### EXERCISE PROMPT
Look for the word "yall" in the records, and copy each line where it appears.

### DATA SUPPLIED

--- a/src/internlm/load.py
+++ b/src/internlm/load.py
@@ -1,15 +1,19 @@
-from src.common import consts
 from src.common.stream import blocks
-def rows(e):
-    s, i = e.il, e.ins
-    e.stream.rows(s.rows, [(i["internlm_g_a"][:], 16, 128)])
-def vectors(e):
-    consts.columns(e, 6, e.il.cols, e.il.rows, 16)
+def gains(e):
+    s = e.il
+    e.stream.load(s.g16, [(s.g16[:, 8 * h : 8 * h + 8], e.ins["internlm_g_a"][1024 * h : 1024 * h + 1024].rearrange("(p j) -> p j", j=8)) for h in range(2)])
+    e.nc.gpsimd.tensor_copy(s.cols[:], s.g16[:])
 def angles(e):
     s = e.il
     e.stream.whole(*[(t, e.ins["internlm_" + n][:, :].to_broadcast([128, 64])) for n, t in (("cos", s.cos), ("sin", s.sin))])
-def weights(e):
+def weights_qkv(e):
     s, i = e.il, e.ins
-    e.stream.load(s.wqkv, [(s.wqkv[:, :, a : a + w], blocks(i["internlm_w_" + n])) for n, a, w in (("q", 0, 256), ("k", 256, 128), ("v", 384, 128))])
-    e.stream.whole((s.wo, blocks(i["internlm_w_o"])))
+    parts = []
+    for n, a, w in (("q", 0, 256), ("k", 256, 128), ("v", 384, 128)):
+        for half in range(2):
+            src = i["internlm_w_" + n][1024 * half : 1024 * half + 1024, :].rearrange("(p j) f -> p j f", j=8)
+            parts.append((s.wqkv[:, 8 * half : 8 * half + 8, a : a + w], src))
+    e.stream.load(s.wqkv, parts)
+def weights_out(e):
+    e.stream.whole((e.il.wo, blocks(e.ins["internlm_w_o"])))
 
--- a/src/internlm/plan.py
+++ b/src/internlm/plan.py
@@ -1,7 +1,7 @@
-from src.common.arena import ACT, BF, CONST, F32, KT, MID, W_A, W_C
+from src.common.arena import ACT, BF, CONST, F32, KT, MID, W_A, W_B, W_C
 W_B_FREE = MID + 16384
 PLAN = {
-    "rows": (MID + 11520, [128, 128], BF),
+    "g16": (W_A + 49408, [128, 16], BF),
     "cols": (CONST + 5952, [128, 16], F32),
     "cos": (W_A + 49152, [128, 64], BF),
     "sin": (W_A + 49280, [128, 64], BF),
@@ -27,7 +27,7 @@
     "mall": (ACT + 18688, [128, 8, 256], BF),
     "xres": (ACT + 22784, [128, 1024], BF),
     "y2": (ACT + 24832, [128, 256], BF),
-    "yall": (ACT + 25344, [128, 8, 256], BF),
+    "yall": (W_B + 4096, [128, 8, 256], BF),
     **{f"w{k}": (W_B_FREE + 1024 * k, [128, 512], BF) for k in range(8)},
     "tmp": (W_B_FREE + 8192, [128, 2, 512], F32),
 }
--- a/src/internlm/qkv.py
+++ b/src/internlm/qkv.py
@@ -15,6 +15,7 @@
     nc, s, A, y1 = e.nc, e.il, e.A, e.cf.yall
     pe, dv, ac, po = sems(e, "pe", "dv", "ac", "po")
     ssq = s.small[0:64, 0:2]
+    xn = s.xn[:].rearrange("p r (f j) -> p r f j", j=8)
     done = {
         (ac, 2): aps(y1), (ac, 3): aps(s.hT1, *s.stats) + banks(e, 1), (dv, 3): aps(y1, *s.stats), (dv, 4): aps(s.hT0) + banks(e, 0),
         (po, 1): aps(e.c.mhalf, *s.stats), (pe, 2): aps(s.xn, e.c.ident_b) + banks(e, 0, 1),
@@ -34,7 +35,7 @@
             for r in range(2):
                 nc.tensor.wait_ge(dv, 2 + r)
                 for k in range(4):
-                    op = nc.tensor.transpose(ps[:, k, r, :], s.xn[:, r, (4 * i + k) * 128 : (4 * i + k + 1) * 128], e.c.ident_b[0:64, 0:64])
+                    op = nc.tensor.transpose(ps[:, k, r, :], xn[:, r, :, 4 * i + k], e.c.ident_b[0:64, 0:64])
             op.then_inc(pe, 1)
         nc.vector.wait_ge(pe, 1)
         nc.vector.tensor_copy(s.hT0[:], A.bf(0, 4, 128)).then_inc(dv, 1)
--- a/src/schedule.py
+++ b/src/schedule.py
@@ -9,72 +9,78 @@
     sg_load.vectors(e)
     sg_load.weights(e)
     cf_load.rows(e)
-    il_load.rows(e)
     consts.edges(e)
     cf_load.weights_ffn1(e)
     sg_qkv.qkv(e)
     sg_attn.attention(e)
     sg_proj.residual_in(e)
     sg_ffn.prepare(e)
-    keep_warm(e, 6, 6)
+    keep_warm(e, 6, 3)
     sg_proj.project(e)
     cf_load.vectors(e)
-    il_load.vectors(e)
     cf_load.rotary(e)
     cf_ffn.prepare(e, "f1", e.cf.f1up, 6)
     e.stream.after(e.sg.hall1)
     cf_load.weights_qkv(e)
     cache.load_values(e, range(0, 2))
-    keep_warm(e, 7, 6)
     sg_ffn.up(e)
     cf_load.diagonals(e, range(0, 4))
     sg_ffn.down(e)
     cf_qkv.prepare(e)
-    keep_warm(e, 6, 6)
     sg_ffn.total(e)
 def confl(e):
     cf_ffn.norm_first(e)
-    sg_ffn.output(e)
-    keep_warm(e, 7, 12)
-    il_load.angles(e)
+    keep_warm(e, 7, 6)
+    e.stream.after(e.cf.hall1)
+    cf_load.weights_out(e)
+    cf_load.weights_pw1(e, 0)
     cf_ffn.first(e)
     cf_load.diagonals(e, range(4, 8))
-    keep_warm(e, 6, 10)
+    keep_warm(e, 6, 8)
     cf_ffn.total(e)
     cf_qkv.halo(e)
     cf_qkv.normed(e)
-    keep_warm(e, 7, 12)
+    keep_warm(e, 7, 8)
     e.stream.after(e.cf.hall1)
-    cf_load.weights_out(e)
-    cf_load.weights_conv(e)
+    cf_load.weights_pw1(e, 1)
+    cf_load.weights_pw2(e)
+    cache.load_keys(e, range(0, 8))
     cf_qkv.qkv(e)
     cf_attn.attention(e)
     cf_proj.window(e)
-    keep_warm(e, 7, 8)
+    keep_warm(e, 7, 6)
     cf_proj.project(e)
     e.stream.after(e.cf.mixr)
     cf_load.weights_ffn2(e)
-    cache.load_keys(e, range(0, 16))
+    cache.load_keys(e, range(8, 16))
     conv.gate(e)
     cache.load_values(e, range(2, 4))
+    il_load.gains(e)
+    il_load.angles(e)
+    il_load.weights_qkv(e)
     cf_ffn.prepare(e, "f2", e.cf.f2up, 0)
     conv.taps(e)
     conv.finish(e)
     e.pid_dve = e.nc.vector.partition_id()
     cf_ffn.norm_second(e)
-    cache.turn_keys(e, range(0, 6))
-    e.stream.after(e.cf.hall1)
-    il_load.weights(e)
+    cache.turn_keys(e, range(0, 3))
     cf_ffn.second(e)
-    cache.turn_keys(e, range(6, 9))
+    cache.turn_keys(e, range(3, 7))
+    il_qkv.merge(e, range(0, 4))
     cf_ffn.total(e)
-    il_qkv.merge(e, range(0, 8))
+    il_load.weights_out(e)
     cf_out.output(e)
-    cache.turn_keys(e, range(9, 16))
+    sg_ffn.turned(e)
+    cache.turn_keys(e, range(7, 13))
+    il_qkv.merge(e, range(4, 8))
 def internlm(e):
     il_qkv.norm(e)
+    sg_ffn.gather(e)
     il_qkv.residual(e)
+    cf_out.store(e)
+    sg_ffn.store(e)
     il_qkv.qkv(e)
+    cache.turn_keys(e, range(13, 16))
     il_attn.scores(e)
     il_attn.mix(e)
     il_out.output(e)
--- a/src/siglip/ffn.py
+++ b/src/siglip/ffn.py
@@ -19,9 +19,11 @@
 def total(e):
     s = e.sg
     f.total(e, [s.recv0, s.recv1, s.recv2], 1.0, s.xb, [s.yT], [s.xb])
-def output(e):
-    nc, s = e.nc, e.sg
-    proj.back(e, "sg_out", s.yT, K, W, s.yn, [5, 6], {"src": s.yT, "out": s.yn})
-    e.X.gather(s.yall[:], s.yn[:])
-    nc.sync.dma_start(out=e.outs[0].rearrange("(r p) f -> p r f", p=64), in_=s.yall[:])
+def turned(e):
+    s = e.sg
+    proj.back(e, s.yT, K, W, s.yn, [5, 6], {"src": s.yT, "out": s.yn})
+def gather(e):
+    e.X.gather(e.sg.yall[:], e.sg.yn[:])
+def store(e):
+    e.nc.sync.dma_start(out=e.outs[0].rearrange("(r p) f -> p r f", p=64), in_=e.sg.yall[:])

### ANSWER TO THIS EXERCISE
-    "yall": (ACT + 25344, [128, 8, 256], BF),
+    "yall": (W_B + 4096, [128, 8, 256], BF),
     nc, s, A, y1 = e.nc, e.il, e.A, e.cf.yall
-    e.X.gather(s.yall[:], s.yn[:])
-    nc.sync.dma_start(out=e.outs[0].rearrange("(r p) f -> p r f", p=64), in_=s.yall[:])
+    e.X.gather(e.sg.yall[:], e.sg.yn[:])
+    e.nc.sync.dma_start(out=e.outs[0].rearrange("(r p) f -> p r f", p=64), in_=e.sg.yall[:])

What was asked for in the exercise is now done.